What you should do:
Could you print each of the records below exactly?

Data supplied:
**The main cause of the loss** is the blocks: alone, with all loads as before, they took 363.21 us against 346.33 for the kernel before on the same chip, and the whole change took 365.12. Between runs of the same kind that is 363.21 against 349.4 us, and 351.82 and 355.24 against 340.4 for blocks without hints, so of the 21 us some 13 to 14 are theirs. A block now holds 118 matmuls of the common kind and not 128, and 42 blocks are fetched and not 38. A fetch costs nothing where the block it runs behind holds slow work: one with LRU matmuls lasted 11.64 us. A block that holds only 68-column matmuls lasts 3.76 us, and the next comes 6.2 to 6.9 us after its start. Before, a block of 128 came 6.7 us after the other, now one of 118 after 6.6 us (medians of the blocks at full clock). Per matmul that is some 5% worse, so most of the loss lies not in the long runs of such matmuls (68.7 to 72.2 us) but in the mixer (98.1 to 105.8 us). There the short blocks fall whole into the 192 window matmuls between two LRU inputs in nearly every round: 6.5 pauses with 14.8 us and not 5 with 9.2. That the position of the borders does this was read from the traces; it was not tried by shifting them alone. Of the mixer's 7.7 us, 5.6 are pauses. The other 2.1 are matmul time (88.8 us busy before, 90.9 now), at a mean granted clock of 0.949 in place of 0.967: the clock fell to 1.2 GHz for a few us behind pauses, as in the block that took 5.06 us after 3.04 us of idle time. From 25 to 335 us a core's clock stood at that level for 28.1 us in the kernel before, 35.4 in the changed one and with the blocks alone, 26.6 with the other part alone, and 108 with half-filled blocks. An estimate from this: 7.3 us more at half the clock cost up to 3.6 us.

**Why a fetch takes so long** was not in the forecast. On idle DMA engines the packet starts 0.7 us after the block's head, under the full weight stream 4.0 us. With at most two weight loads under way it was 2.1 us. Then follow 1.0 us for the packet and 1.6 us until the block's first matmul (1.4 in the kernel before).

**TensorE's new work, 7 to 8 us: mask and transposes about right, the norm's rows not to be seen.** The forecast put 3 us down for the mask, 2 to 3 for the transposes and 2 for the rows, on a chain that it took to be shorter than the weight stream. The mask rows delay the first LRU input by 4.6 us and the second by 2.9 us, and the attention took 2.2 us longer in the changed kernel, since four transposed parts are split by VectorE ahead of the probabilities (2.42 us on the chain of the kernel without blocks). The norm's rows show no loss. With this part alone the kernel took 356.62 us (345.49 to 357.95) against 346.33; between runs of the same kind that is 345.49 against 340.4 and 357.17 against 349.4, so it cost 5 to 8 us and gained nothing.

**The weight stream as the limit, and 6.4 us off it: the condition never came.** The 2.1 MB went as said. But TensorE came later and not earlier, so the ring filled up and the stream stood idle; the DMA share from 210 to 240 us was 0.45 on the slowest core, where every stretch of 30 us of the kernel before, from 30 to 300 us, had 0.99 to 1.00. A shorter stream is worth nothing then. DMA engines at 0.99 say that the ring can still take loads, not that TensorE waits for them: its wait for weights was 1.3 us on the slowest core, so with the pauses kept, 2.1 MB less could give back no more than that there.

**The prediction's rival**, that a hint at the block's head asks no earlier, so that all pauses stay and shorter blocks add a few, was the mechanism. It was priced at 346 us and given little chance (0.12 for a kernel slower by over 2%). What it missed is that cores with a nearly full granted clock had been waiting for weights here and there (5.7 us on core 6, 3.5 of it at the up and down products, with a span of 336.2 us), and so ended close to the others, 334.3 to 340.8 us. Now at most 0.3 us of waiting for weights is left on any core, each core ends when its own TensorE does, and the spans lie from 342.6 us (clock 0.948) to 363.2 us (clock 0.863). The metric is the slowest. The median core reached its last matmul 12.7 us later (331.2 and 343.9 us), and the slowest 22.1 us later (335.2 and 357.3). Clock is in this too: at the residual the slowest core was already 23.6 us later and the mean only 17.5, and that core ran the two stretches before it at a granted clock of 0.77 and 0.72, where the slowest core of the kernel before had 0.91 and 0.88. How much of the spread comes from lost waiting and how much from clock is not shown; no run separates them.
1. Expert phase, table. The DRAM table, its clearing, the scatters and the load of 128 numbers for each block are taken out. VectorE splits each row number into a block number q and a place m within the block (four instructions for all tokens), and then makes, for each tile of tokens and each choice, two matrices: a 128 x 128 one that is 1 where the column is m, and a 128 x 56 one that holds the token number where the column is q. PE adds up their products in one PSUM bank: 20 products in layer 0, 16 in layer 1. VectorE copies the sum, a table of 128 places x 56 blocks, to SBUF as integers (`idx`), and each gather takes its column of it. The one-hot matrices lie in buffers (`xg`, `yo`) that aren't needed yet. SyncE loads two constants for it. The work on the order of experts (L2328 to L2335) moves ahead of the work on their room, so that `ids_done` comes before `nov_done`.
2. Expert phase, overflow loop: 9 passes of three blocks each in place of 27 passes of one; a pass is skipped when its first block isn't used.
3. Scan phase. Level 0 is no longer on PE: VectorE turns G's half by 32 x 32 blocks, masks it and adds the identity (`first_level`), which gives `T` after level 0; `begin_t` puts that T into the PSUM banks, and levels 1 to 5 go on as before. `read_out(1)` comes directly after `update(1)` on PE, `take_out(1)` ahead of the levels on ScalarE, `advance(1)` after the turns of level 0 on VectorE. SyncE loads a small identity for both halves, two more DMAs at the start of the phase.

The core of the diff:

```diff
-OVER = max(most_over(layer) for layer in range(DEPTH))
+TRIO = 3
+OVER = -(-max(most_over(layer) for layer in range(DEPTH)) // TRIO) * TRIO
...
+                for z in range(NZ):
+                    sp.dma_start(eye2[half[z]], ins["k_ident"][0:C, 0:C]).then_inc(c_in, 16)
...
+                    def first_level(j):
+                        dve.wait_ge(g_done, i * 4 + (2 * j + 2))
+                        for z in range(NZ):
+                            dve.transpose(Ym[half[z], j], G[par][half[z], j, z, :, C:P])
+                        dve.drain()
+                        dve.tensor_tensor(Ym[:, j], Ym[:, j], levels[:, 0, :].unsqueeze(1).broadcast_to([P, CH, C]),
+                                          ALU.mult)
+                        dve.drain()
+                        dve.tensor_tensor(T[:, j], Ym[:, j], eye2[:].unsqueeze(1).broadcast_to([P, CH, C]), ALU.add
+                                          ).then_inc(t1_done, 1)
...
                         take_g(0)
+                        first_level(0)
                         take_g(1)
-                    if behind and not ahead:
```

Reply:
**The main cause of the loss** is the blocks: alone, with all loads as before, they took 363.21 us against 346.33 for the kernel before on the same chip, and the whole change took 365.12. Between runs of the same kind that is 363.21 against 349.4 us, and 351.82 and 355.24 against 340.4 for blocks without hints, so of the 21 us some 13 to 14 are theirs. A block now holds 118 matmuls of the common kind and not 128, and 42 blocks are fetched and not 38. A fetch costs nothing where the block it runs behind holds slow work: one with LRU matmuls lasted 11.64 us. A block that holds only 68-column matmuls lasts 3.76 us, and the next comes 6.2 to 6.9 us after its start. Before, a block of 128 came 6.7 us after the other, now one of 118 after 6.6 us (medians of the blocks at full clock). Per matmul that is some 5% worse, so most of the loss lies not in the long runs of such matmuls (68.7 to 72.2 us) but in the mixer (98.1 to 105.8 us). There the short blocks fall whole into the 192 window matmuls between two LRU inputs in nearly every round: 6.5 pauses with 14.8 us and not 5 with 9.2. That the position of the borders does this was read from the traces; it was not tried by shifting them alone. Of the mixer's 7.7 us, 5.6 are pauses. The other 2.1 are matmul time (88.8 us busy before, 90.9 now), at a mean granted clock of 0.949 in place of 0.967: the clock fell to 1.2 GHz for a few us behind pauses, as in the block that took 5.06 us after 3.04 us of idle time. From 25 to 335 us a core's clock stood at that level for 28.1 us in the kernel before, 35.4 in the changed one and with the blocks alone, 26.6 with the other part alone, and 108 with half-filled blocks. An estimate from this: 7.3 us more at half the clock cost up to 3.6 us.

**Why a fetch takes so long** was not in the forecast. On idle DMA engines the packet starts 0.7 us after the block's head, under the full weight stream 4.0 us. With at most two weight loads under way it was 2.1 us. Then follow 1.0 us for the packet and 1.6 us until the block's first matmul (1.4 in the kernel before).

**TensorE's new work, 7 to 8 us: mask and transposes about right, the norm's rows not to be seen.** The forecast put 3 us down for the mask, 2 to 3 for the transposes and 2 for the rows, on a chain that it took to be shorter than the weight stream. The mask rows delay the first LRU input by 4.6 us and the second by 2.9 us, and the attention took 2.2 us longer in the changed kernel, since four transposed parts are split by VectorE ahead of the probabilities (2.42 us on the chain of the kernel without blocks). The norm's rows show no loss. With this part alone the kernel took 356.62 us (345.49 to 357.95) against 346.33; between runs of the same kind that is 345.49 against 340.4 and 357.17 against 349.4, so it cost 5 to 8 us and gained nothing.

**The weight stream as the limit, and 6.4 us off it: the condition never came.** The 2.1 MB went as said. But TensorE came later and not earlier, so the ring filled up and the stream stood idle; the DMA share from 210 to 240 us was 0.45 on the slowest core, where every stretch of 30 us of the kernel before, from 30 to 300 us, had 0.99 to 1.00. A shorter stream is worth nothing then. DMA engines at 0.99 say that the ring can still take loads, not that TensorE waits for them: its wait for weights was 1.3 us on the slowest core, so with the pauses kept, 2.1 MB less could give back no more than that there.

**The prediction's rival**, that a hint at the block's head asks no earlier, so that all pauses stay and shorter blocks add a few, was the mechanism. It was priced at 346 us and given little chance (0.12 for a kernel slower by over 2%). What it missed is that cores with a nearly full granted clock had been waiting for weights here and there (5.7 us on core 6, 3.5 of it at the up and down products, with a span of 336.2 us), and so ended close to the others, 334.3 to 340.8 us. Now at most 0.3 us of waiting for weights is left on any core, each core ends when its own TensorE does, and the spans lie from 342.6 us (clock 0.948) to 363.2 us (clock 0.863). The metric is the slowest. The median core reached its last matmul 12.7 us later (331.2 and 343.9 us), and the slowest 22.1 us later (335.2 and 357.3). Clock is in this too: at the residual the slowest core was already 23.6 us later and the mean only 17.5, and that core ran the two stretches before it at a granted clock of 0.77 and 0.72, where the slowest core of the kernel before had 0.91 and 0.88. How much of the spread comes from lost waiting and how much from clock is not shown; no run separates them.
1. Expert phase, table. The DRAM table, its clearing, the scatters and the load of 128 numbers for each block are taken out. VectorE splits each row number into a block number q and a place m within the block (four instructions for all tokens), and then makes, for each tile of tokens and each choice, two matrices: a 128 x 128 one that is 1 where the column is m, and a 128 x 56 one that holds the token number where the column is q. PE adds up their products in one PSUM bank: 20 products in layer 0, 16 in layer 1. VectorE copies the sum, a table of 128 places x 56 blocks, to SBUF as integers (`idx`), and each gather takes its column of it. The one-hot matrices lie in buffers (`xg`, `yo`) that aren't needed yet. SyncE loads two constants for it. The work on the order of experts (L2328 to L2335) moves ahead of the work on their room, so that `ids_done` comes before `nov_done`.
2. Expert phase, overflow loop: 9 passes of three blocks each in place of 27 passes of one; a pass is skipped when its first block isn't used.
3. Scan phase. Level 0 is no longer on PE: VectorE turns G's half by 32 x 32 blocks, masks it and adds the identity (`first_level`), which gives `T` after level 0; `begin_t` puts that T into the PSUM banks, and levels 1 to 5 go on as before. `read_out(1)` comes directly after `update(1)` on PE, `take_out(1)` ahead of the levels on ScalarE, `advance(1)` after the turns of level 0 on VectorE. SyncE loads a small identity for both halves, two more DMAs at the start of the phase.

The core of the diff:

```diff
-OVER = max(most_over(layer) for layer in range(DEPTH))
+TRIO = 3
+OVER = -(-max(most_over(layer) for layer in range(DEPTH)) // TRIO) * TRIO
...
+                for z in range(NZ):
+                    sp.dma_start(eye2[half[z]], ins["k_ident"][0:C, 0:C]).then_inc(c_in, 16)
...
+                    def first_level(j):
+                        dve.wait_ge(g_done, i * 4 + (2 * j + 2))
+                        for z in range(NZ):
+                            dve.transpose(Ym[half[z], j], G[par][half[z], j, z, :, C:P])
+                        dve.drain()
+                        dve.tensor_tensor(Ym[:, j], Ym[:, j], levels[:, 0, :].unsqueeze(1).broadcast_to([P, CH, C]),
+                                          ALU.mult)
+                        dve.drain()
+                        dve.tensor_tensor(T[:, j], Ym[:, j], eye2[:].unsqueeze(1).broadcast_to([P, CH, C]), ALU.add
+                                          ).then_inc(t1_done, 1)
...
                         take_g(0)
+                        first_level(0)
                         take_g(1)
-                    if behind and not ahead:
```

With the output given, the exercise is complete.